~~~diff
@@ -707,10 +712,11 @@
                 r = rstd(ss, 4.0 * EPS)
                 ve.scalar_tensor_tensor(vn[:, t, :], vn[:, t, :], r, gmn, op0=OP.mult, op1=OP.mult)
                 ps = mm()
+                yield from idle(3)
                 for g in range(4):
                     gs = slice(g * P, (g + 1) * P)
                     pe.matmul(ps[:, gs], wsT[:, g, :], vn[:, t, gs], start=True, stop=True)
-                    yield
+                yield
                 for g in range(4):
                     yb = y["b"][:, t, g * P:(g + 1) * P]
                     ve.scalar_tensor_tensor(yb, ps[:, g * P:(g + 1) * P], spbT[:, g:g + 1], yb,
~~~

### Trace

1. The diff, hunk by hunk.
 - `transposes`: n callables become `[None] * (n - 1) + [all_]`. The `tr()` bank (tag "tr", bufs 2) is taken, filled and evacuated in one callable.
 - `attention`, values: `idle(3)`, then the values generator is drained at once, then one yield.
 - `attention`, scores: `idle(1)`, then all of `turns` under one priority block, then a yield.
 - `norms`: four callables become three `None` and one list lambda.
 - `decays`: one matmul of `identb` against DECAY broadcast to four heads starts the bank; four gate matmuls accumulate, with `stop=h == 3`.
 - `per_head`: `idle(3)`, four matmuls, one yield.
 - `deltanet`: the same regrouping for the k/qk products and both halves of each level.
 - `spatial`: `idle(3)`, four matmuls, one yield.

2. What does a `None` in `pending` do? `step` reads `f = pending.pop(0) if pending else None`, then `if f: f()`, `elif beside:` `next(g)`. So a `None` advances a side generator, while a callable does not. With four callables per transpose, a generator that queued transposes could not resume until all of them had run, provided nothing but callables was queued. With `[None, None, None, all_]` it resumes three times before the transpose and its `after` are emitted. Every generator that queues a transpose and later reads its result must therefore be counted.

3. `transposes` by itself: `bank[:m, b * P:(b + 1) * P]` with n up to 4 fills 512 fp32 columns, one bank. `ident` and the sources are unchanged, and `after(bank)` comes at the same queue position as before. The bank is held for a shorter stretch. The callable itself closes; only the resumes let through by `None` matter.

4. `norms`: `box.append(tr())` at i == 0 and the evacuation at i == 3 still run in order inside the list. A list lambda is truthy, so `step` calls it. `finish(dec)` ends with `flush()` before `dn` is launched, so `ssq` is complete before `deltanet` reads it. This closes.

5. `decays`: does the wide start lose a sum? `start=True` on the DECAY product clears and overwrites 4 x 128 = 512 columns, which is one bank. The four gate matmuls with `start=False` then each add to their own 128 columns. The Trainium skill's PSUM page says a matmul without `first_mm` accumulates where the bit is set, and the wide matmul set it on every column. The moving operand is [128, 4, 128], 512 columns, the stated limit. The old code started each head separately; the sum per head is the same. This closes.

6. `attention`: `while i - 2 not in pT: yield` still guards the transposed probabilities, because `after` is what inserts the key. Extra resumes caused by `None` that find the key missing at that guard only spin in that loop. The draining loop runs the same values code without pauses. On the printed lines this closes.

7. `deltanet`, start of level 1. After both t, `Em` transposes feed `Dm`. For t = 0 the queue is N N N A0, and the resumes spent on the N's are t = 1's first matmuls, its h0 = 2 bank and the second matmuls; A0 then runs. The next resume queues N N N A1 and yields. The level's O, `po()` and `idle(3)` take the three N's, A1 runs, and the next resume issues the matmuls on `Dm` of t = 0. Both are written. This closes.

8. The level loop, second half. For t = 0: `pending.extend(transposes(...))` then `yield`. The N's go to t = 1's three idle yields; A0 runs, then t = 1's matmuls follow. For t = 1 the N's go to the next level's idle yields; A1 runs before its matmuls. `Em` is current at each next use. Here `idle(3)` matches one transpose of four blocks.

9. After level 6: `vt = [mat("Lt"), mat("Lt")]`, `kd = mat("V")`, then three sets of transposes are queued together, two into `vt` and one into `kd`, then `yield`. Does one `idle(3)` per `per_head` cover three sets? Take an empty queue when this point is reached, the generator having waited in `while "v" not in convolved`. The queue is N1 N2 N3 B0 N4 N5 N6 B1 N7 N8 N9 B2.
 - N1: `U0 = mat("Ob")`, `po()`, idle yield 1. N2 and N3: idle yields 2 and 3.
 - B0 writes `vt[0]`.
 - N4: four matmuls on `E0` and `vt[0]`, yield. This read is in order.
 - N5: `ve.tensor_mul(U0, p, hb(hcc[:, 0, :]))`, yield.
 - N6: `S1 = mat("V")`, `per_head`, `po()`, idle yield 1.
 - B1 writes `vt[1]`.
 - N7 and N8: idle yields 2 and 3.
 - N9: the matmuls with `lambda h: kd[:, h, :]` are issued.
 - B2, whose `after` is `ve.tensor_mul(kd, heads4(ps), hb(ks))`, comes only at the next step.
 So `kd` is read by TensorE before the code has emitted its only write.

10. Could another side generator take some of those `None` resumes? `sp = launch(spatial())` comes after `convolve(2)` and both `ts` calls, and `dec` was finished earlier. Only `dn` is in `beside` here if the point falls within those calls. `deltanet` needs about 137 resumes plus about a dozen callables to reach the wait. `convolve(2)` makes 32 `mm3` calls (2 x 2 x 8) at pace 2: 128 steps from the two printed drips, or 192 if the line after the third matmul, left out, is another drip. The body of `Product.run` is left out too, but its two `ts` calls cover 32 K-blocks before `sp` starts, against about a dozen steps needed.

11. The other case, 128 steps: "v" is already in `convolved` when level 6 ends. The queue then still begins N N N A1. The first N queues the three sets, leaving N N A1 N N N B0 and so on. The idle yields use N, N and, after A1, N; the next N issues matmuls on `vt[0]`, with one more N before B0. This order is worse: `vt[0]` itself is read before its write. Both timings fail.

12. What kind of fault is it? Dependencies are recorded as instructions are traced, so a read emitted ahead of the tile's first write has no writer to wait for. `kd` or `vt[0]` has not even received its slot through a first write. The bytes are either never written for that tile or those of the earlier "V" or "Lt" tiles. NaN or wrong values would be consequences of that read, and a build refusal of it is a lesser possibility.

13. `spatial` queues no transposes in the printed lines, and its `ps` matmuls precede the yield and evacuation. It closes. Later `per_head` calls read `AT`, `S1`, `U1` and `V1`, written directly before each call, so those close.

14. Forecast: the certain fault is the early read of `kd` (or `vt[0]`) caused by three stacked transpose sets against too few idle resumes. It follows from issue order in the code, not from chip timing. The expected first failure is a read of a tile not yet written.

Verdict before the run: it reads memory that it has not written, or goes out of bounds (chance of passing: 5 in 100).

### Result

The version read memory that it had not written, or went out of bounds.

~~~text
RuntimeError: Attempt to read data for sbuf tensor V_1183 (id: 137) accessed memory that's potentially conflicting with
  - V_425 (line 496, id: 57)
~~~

__WHAT TO PRODUCE__: Would you show every line in the data above that contains the string "list"?

__RESULT OF THE TASK__:
 - `norms`: four callables become three `None` and one list lambda.
4. `norms`: `box.append(tr())` at i == 0 and the evacuation at i == 3 still run in order inside the list. A list lambda is truthy, so `step` calls it. `finish(dec)` ends with `flush()` before `dn` is launched, so `ssq` is complete before `deltanet` reads it. This closes.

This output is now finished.